----- SOURCE DATA -----
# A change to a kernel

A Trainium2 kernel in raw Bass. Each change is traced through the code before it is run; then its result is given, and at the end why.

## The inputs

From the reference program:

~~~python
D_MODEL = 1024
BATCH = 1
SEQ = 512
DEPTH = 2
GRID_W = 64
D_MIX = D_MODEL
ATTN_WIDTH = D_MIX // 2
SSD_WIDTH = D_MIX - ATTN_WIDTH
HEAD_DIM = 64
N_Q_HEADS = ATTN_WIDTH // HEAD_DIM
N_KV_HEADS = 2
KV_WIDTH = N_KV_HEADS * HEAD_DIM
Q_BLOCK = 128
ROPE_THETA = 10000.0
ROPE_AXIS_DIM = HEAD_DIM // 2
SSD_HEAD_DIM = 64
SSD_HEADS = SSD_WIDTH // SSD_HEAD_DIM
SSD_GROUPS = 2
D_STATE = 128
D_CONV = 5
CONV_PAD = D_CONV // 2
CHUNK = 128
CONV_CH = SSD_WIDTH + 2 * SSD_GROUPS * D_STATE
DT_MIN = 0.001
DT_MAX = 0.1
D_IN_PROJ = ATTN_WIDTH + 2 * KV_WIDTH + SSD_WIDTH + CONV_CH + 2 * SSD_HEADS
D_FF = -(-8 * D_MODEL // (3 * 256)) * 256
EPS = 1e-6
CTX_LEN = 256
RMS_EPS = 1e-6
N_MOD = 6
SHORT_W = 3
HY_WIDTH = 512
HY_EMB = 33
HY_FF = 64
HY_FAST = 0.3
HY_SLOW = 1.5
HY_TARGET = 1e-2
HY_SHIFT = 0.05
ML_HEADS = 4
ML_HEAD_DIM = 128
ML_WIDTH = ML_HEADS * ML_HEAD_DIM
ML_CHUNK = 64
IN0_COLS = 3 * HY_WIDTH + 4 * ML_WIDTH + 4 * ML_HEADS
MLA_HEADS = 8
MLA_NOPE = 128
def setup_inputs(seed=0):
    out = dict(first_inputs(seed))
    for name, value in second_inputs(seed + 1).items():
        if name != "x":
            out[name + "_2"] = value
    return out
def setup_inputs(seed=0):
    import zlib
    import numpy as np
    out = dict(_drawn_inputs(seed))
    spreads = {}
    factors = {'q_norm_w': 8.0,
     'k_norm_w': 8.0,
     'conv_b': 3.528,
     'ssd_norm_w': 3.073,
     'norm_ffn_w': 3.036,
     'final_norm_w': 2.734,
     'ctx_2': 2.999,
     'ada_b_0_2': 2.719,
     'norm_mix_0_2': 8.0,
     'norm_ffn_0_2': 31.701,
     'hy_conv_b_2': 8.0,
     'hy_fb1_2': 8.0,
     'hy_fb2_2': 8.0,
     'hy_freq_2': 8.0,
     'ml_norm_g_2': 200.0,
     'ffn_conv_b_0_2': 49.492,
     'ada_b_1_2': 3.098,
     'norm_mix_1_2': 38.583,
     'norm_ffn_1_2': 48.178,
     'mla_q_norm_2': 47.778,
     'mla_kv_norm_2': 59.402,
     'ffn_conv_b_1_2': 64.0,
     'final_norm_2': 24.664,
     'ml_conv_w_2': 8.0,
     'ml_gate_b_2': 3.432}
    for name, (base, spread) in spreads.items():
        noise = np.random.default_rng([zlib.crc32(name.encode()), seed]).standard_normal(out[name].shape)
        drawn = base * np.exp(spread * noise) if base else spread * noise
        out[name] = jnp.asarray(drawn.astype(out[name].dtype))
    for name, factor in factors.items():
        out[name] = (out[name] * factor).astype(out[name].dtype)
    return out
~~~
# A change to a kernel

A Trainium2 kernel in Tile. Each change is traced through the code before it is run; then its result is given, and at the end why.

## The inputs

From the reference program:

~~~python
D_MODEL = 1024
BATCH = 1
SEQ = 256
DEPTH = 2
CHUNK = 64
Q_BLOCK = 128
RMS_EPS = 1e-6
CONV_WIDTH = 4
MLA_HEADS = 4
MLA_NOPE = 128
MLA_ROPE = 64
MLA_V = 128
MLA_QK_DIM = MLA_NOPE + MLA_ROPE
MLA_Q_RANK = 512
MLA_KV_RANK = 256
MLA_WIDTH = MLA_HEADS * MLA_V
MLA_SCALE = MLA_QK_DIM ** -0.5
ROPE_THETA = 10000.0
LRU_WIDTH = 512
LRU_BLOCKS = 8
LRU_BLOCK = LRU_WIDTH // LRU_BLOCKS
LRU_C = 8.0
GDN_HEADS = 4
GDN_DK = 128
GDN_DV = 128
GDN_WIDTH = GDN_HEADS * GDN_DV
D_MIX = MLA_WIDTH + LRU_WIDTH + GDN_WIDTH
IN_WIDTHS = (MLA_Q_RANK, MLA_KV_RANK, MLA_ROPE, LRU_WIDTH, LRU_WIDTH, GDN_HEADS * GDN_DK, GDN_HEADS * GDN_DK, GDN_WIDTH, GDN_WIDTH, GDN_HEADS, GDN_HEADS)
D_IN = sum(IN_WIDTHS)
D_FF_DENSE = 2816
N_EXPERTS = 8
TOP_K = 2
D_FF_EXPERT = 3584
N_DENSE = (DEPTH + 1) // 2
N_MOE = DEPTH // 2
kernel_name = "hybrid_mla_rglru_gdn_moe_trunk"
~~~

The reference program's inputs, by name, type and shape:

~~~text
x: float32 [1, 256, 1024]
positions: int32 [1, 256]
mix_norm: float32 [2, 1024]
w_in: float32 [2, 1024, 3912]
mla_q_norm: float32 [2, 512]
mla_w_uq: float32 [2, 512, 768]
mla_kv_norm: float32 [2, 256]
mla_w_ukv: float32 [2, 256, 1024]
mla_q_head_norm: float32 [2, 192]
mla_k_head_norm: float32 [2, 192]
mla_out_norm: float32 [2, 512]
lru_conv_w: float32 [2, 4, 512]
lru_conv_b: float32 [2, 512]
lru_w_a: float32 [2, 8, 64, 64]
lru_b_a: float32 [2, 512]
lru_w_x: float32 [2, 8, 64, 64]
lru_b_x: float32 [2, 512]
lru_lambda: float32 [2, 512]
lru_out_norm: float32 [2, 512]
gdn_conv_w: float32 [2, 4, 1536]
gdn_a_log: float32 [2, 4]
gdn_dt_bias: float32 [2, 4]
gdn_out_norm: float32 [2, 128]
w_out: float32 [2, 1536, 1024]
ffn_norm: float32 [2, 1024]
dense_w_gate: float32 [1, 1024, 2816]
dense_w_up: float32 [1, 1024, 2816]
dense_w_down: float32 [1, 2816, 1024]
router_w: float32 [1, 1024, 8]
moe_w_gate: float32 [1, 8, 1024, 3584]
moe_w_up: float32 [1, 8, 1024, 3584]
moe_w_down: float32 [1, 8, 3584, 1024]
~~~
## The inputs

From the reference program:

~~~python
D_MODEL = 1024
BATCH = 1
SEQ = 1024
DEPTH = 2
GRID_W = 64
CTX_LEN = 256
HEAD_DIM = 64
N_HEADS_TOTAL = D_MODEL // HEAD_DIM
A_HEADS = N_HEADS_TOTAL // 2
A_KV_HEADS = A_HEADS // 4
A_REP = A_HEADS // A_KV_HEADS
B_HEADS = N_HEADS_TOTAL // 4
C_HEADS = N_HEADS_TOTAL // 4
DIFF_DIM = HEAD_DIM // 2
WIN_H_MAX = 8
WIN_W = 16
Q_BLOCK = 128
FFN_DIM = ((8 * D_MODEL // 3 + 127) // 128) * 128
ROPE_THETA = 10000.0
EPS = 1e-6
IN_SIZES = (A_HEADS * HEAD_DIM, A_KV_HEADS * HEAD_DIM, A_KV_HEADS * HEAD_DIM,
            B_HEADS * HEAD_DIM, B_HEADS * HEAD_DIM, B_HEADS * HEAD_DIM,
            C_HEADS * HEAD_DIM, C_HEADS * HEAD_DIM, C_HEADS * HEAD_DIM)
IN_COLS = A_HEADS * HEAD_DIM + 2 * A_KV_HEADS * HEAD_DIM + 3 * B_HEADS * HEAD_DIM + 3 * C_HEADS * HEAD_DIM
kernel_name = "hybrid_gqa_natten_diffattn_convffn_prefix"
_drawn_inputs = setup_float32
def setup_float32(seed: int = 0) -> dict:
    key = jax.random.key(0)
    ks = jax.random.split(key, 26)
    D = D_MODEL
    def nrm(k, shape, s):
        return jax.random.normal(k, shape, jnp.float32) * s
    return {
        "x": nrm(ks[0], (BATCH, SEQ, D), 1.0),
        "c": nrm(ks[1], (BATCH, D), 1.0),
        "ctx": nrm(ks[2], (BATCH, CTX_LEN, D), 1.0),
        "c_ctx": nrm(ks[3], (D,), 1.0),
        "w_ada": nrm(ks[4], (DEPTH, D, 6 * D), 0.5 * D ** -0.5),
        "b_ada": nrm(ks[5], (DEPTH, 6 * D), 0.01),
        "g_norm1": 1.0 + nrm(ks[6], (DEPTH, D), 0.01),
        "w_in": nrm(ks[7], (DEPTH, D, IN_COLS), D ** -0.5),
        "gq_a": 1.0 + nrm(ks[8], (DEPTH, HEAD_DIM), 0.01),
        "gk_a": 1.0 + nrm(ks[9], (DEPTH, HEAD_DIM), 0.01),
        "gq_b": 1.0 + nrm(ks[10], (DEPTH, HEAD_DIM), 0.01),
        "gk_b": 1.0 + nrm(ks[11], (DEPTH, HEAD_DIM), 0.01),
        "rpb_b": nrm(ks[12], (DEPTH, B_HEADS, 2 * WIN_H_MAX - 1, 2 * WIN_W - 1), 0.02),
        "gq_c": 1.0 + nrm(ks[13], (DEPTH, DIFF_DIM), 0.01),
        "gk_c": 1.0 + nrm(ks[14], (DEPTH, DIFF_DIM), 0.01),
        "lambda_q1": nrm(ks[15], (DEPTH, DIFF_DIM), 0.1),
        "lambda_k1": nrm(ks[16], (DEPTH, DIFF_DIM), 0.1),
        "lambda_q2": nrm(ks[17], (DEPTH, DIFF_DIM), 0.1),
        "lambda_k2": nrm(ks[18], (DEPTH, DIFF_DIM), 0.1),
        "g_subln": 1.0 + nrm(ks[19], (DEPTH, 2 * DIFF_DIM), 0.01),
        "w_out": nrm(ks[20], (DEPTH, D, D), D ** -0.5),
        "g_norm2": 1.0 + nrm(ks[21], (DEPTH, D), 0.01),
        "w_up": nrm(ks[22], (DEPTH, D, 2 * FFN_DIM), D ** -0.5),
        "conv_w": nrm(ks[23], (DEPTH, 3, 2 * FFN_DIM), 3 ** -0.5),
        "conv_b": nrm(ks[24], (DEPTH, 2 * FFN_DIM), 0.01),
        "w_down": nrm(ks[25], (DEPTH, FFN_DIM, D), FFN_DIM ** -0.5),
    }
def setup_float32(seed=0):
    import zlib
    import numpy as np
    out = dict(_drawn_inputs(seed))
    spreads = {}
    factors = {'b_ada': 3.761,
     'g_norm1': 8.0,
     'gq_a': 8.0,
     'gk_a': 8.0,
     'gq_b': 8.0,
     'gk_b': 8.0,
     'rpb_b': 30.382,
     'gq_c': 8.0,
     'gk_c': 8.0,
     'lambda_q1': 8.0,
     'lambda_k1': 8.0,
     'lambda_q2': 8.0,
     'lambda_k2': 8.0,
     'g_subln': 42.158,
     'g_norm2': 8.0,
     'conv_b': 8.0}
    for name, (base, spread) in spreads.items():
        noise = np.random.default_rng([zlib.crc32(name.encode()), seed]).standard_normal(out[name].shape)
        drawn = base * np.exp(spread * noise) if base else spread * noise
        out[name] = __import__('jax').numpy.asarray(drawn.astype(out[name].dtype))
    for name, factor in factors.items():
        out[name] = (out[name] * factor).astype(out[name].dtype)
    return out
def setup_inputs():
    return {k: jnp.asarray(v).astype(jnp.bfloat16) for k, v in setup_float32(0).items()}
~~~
-----
WORK TO COMPLETE:
Take from the listing above each line containing "astype".

RESPONSE:
        out[name] = jnp.asarray(drawn.astype(out[name].dtype))
        out[name] = (out[name] * factor).astype(out[name].dtype)
        out[name] = __import__('jax').numpy.asarray(drawn.astype(out[name].dtype))
        out[name] = (out[name] * factor).astype(out[name].dtype)
    return {k: jnp.asarray(v).astype(jnp.bfloat16) for k, v in setup_float32(0).items()}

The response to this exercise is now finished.